TASK DETAILS -
Copy every line that holds the string "allocations" from the data below.

----

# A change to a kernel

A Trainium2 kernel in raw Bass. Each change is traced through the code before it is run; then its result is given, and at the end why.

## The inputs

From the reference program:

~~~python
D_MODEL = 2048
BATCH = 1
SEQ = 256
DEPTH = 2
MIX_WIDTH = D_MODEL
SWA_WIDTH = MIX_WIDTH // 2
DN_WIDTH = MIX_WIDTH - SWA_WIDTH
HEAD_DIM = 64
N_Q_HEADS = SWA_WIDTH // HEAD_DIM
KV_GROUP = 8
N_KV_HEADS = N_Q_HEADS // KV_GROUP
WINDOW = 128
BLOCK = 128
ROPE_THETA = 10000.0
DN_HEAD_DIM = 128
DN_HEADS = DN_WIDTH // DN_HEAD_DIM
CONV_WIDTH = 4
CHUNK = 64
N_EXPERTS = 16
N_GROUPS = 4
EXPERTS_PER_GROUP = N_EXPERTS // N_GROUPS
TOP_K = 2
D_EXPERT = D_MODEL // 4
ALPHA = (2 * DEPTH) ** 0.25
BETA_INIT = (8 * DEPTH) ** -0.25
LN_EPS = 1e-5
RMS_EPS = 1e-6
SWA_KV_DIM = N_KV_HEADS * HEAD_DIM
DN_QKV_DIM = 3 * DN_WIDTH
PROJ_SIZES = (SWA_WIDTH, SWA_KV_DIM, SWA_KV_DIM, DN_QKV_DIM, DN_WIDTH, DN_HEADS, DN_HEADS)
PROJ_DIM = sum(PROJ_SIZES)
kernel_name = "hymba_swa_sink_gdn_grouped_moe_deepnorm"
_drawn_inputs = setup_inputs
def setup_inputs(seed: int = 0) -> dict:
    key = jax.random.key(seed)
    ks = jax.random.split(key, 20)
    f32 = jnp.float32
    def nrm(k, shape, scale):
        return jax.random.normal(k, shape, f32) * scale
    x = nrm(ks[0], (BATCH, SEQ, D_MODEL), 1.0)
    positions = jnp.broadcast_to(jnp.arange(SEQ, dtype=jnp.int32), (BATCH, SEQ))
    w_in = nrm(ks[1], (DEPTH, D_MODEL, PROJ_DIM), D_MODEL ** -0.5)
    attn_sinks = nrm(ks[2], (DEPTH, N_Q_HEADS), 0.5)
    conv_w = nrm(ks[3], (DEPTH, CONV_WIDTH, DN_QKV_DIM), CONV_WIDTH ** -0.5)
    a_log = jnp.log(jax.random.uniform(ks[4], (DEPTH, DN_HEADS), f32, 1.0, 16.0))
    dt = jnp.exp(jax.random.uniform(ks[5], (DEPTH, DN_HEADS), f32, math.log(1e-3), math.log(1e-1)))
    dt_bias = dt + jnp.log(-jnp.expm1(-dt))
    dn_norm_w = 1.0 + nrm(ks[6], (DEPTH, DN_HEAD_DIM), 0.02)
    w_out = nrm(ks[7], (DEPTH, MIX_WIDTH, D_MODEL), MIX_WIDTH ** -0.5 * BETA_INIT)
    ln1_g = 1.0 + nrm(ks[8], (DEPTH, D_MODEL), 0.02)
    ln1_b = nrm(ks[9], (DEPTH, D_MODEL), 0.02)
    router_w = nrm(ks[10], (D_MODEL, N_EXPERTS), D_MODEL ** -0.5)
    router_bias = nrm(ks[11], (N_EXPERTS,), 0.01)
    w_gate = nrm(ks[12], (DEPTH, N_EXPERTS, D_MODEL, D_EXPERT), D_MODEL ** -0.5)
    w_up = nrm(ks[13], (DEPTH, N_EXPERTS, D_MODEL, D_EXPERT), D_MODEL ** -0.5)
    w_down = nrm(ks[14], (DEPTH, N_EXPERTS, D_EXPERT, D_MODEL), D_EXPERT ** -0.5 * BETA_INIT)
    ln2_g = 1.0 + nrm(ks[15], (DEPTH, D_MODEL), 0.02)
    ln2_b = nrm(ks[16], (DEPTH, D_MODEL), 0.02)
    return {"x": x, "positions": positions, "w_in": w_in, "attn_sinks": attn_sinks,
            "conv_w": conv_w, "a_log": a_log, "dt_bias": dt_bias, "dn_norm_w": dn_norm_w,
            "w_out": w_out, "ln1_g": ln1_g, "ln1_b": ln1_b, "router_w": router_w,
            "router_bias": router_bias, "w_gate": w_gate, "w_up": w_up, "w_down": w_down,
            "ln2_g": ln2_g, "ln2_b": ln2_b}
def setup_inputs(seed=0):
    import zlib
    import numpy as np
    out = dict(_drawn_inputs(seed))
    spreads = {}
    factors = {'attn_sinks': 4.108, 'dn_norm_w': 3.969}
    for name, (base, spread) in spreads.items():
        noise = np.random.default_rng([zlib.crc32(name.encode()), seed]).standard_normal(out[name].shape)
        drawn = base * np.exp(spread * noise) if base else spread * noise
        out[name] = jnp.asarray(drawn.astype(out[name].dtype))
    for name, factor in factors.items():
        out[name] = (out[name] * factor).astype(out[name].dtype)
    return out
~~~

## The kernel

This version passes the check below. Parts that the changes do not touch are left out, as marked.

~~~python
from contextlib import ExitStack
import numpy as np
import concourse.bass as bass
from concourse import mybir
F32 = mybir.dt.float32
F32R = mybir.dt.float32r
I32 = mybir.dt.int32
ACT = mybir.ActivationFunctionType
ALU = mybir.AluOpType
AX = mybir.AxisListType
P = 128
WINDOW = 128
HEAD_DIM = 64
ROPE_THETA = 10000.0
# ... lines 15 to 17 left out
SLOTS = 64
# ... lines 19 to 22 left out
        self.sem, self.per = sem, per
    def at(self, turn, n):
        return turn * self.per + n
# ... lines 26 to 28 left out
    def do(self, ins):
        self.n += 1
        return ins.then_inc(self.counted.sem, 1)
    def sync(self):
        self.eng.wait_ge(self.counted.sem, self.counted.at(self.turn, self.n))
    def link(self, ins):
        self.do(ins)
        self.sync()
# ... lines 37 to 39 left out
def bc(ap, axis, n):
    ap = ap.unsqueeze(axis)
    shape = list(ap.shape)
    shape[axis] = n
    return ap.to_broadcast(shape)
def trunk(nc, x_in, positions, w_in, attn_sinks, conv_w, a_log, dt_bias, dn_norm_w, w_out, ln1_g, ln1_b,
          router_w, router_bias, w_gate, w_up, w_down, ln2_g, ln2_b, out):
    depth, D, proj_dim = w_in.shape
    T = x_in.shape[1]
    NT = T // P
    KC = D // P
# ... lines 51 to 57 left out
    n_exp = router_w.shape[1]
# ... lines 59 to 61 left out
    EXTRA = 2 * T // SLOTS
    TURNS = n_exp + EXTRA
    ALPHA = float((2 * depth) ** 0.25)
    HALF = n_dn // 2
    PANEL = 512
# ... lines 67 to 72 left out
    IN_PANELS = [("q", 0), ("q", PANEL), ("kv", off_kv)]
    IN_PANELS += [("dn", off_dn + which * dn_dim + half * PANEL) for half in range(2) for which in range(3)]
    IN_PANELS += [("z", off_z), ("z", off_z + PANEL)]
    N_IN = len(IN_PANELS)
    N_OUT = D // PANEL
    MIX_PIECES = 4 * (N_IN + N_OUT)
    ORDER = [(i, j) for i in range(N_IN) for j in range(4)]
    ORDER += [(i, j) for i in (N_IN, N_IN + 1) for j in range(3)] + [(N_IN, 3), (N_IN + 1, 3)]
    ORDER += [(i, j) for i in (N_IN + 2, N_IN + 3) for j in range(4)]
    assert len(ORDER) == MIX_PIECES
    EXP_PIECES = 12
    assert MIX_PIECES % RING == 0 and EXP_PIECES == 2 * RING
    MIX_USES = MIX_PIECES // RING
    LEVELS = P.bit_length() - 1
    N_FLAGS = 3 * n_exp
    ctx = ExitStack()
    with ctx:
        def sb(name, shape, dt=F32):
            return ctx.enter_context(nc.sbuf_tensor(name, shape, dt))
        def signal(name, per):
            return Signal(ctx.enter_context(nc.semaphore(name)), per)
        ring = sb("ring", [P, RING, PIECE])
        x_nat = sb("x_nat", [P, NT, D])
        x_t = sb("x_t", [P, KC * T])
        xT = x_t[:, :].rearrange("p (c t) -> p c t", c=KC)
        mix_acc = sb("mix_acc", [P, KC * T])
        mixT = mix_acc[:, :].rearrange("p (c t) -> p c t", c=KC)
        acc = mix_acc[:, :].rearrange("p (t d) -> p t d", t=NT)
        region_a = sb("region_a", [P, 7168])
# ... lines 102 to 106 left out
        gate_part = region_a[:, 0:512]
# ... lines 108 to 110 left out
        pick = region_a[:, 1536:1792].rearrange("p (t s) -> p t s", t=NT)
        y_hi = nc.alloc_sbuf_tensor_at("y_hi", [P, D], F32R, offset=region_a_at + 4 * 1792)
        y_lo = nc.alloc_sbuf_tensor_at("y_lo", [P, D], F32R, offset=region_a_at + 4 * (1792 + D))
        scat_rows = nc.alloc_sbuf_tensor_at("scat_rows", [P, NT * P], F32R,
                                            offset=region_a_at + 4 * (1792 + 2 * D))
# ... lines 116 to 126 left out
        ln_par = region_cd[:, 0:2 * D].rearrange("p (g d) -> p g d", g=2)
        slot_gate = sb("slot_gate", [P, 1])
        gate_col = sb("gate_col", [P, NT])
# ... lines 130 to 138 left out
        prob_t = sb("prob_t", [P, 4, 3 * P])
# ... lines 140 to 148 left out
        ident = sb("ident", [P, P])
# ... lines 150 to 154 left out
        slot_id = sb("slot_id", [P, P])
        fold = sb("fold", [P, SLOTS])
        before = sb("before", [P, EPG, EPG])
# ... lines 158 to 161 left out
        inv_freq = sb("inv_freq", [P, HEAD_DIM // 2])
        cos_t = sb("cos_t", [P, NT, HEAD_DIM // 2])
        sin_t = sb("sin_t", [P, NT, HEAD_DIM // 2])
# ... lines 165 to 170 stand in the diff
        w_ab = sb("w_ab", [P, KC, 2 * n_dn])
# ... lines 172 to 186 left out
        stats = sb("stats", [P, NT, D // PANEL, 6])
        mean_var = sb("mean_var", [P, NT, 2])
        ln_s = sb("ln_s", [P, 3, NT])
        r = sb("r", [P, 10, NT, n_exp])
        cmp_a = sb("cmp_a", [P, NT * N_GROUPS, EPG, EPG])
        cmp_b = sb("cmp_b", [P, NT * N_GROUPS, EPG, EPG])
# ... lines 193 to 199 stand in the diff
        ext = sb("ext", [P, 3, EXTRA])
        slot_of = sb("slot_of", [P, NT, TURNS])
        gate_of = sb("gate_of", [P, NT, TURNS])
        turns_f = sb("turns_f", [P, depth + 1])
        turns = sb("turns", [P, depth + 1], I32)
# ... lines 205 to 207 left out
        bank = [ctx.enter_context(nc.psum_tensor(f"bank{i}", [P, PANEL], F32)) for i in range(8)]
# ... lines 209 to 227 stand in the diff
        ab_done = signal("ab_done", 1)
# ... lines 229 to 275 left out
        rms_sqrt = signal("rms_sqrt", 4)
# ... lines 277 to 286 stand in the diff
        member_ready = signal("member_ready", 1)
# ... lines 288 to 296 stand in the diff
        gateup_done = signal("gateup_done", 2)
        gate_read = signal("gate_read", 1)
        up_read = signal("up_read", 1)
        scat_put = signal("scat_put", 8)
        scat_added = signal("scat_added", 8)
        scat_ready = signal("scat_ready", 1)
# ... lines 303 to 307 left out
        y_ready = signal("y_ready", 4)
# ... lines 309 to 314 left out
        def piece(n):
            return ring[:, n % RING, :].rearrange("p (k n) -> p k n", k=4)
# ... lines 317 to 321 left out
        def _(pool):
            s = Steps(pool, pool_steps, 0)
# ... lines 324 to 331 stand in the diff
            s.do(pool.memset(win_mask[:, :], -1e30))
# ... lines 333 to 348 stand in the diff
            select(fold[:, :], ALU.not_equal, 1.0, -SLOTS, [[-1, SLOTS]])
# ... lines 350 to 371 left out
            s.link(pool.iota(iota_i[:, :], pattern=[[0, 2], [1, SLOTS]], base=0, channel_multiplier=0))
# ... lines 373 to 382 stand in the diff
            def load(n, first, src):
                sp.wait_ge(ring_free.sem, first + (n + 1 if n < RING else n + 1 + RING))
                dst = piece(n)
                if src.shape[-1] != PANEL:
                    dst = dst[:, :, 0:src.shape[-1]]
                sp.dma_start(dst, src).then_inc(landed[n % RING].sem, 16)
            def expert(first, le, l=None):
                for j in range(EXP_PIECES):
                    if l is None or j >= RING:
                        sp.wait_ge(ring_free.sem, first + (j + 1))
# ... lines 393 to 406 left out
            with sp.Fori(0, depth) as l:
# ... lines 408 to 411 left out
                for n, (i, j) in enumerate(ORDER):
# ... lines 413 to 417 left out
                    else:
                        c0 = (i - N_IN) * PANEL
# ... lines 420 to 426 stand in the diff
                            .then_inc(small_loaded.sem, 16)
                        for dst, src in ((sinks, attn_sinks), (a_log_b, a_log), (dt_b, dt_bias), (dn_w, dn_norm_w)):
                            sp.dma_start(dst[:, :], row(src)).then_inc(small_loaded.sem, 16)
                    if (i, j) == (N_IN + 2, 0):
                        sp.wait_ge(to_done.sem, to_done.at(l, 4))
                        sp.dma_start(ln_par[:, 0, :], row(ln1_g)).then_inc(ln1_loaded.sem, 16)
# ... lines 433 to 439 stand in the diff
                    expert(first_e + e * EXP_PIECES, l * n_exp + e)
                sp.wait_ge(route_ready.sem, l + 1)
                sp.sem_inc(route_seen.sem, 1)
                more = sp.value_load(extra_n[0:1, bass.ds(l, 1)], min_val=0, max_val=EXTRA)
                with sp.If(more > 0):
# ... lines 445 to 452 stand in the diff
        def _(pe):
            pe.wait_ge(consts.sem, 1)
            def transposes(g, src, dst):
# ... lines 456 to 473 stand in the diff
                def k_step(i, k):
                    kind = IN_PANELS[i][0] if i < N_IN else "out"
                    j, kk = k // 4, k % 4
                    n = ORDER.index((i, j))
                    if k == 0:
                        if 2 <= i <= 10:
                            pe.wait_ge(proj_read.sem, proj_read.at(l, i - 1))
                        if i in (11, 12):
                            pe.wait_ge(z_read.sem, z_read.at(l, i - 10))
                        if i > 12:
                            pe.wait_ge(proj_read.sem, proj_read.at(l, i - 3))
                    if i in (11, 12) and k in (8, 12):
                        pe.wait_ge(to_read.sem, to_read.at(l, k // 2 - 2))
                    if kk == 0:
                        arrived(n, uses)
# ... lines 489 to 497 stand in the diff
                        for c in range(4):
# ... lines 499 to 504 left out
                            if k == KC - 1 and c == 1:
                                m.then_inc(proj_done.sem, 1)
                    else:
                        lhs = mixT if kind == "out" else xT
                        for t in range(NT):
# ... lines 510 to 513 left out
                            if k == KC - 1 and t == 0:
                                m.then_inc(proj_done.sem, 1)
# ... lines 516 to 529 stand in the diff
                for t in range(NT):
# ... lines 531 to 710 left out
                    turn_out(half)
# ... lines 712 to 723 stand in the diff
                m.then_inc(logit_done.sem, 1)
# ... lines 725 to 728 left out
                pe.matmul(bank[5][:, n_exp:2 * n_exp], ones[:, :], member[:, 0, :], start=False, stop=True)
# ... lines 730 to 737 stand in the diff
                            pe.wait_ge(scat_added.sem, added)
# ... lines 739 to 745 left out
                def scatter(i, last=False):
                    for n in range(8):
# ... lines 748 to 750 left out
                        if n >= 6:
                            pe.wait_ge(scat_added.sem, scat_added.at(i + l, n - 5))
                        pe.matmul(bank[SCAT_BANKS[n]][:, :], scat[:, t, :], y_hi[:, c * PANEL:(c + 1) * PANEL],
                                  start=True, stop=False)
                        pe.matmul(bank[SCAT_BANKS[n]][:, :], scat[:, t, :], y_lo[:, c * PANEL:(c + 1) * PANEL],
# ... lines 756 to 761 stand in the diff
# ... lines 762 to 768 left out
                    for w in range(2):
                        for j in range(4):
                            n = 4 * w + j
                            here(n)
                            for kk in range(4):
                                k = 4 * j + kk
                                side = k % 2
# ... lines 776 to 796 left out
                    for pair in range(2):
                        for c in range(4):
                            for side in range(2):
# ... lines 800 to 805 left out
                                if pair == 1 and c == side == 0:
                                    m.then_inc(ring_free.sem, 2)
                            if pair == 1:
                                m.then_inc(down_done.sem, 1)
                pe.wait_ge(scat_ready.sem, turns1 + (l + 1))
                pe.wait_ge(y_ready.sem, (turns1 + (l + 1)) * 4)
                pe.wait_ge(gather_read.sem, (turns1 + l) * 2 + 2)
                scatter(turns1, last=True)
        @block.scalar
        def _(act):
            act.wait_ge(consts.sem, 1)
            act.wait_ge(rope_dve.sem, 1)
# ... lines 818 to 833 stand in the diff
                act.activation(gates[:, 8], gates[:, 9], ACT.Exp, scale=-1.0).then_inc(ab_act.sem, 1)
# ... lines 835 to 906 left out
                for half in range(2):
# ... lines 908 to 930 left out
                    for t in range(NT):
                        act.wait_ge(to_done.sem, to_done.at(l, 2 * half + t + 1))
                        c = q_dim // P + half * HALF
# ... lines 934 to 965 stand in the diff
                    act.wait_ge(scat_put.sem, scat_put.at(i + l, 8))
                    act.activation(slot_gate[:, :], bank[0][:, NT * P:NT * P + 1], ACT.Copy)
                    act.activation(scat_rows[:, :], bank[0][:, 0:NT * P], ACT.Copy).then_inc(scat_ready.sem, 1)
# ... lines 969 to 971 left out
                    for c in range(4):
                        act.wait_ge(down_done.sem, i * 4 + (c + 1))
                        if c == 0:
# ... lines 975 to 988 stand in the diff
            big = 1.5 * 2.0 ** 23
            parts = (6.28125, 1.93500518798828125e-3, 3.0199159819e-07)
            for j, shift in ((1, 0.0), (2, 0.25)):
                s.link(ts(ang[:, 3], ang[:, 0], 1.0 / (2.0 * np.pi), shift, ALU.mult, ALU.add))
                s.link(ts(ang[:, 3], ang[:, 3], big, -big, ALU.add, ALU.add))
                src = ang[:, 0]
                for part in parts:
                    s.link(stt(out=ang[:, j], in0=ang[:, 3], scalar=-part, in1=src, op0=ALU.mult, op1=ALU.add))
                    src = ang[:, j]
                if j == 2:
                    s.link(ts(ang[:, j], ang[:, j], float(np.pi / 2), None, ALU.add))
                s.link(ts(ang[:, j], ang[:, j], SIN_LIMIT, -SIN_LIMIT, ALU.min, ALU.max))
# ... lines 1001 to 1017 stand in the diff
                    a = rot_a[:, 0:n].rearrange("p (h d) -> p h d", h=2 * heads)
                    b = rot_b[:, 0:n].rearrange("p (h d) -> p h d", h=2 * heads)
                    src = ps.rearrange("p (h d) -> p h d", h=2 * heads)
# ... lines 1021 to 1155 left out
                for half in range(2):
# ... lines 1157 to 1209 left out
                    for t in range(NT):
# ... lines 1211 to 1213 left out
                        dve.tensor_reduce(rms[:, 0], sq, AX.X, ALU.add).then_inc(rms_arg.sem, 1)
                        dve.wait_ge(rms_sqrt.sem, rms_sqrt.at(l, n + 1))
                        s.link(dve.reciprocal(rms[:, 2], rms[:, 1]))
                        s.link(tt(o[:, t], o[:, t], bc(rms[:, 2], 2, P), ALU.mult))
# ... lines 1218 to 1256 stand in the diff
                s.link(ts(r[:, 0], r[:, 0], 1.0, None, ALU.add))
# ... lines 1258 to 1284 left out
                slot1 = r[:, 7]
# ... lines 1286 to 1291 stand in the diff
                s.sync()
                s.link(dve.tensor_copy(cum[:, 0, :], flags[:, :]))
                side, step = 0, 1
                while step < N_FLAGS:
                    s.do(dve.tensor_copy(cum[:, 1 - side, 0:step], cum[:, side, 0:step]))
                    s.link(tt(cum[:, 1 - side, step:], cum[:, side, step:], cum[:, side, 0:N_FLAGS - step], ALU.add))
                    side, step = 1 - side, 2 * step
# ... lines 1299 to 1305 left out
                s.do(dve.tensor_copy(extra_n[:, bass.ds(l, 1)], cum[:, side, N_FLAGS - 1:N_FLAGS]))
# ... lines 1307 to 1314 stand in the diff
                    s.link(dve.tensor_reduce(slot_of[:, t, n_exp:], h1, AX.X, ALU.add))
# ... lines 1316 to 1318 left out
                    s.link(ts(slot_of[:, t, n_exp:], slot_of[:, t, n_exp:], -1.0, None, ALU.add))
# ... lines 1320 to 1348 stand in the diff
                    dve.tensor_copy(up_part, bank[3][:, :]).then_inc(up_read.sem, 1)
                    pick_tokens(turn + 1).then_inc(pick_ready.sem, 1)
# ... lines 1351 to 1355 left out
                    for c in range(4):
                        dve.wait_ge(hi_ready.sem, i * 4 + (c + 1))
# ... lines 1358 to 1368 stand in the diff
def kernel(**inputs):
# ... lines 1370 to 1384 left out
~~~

----

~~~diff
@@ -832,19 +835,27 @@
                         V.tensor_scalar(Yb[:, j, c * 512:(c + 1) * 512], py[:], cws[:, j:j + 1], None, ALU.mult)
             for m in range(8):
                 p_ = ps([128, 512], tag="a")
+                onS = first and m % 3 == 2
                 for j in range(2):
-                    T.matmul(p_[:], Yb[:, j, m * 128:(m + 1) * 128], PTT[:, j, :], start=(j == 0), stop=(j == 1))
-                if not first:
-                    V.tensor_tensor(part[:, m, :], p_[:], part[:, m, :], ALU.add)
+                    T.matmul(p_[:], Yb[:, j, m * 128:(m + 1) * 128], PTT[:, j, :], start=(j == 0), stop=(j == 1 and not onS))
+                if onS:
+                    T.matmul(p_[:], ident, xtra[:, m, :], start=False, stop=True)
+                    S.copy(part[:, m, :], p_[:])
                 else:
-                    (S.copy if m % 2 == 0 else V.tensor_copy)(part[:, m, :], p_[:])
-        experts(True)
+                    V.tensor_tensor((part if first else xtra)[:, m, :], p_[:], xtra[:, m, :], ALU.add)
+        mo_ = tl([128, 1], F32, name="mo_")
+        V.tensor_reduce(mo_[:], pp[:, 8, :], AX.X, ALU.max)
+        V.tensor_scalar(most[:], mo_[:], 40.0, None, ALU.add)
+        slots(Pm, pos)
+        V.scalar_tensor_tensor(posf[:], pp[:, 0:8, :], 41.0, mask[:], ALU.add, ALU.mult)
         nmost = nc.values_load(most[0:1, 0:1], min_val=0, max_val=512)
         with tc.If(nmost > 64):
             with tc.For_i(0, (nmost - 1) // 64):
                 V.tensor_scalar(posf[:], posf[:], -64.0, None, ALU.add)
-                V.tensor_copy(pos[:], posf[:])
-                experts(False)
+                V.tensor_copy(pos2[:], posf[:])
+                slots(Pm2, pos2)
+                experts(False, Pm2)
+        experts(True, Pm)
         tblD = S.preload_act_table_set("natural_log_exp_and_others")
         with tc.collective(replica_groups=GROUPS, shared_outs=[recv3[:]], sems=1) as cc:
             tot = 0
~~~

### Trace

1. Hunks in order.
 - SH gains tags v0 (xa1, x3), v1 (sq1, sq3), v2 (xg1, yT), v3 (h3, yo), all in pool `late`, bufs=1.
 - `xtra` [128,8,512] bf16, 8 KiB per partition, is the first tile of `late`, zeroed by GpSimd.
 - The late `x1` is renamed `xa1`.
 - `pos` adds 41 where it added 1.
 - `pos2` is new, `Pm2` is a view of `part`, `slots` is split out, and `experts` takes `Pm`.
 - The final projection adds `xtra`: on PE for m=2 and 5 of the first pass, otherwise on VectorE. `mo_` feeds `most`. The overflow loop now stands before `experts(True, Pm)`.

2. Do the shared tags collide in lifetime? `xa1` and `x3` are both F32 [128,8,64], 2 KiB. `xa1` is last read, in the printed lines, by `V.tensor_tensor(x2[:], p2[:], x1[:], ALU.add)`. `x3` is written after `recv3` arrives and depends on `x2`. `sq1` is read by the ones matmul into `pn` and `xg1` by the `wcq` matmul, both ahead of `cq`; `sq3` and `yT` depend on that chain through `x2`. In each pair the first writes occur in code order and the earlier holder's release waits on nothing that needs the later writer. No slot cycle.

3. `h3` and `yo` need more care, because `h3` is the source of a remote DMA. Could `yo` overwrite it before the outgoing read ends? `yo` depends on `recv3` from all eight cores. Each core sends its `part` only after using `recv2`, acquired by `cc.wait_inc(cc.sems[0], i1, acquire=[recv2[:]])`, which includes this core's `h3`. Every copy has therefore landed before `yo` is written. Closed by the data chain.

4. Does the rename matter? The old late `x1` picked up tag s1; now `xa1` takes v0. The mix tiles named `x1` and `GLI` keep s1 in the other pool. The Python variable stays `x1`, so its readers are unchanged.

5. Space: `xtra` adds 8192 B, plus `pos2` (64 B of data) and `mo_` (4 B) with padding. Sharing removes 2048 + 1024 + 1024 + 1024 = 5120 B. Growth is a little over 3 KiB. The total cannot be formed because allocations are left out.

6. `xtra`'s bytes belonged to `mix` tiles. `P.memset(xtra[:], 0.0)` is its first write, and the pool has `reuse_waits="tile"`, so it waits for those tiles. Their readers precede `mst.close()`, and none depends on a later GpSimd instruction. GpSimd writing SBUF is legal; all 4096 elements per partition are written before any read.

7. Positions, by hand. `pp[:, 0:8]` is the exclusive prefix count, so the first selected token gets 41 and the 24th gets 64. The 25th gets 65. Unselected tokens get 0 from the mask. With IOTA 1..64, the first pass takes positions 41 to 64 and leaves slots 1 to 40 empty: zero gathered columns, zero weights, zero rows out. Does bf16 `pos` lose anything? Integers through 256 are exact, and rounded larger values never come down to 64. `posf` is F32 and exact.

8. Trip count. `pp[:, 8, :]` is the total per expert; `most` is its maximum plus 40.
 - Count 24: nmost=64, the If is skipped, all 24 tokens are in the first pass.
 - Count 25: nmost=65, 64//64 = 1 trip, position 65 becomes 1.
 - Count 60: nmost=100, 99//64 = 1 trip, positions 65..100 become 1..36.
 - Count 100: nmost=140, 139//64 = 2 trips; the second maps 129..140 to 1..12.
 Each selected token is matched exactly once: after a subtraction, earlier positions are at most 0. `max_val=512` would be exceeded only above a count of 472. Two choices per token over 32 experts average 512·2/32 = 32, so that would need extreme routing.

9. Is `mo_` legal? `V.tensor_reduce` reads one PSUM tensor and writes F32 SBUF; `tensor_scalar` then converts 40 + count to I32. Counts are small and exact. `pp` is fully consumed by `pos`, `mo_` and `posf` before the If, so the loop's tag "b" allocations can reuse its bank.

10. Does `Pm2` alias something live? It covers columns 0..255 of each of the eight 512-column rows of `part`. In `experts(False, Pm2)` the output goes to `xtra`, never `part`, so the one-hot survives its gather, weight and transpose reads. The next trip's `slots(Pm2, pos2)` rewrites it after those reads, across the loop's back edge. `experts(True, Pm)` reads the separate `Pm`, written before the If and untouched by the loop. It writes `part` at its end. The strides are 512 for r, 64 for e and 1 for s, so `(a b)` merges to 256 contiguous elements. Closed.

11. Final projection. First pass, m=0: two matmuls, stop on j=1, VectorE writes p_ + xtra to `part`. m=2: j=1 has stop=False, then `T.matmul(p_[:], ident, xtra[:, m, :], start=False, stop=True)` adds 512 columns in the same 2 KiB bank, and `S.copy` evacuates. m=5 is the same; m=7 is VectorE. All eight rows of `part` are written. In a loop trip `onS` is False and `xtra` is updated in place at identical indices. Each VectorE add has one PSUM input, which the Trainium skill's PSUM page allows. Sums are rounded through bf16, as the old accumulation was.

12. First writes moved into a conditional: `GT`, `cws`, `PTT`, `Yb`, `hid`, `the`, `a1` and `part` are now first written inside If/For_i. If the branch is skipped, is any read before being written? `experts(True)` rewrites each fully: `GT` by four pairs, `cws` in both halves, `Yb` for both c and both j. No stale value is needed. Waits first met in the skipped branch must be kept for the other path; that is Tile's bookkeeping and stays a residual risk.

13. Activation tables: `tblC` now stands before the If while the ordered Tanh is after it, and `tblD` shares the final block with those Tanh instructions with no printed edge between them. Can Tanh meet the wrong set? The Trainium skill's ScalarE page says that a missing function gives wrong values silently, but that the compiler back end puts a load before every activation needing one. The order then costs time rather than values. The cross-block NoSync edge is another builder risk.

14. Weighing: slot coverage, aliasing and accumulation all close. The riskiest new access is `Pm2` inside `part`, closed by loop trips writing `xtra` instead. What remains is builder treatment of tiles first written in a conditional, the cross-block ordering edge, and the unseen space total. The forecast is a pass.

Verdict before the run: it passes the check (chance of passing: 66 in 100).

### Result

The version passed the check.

----

YOUR SOLUTION -
5. Space: `xtra` adds 8192 B, plus `pos2` (64 B of data) and `mo_` (4 B) with padding. Sharing removes 2048 + 1024 + 1024 + 1024 = 5120 B. Growth is a little over 3 KiB. The total cannot be formed because allocations are left out.
9. Is `mo_` legal? `V.tensor_reduce` reads one PSUM tensor and writes F32 SBUF; `tensor_scalar` then converts 40 + count to I32. Counts are small and exact. `pp` is fully consumed by `pos`, `mo_` and `posf` before the If, so the loop's tag "b" allocations can reuse its bank.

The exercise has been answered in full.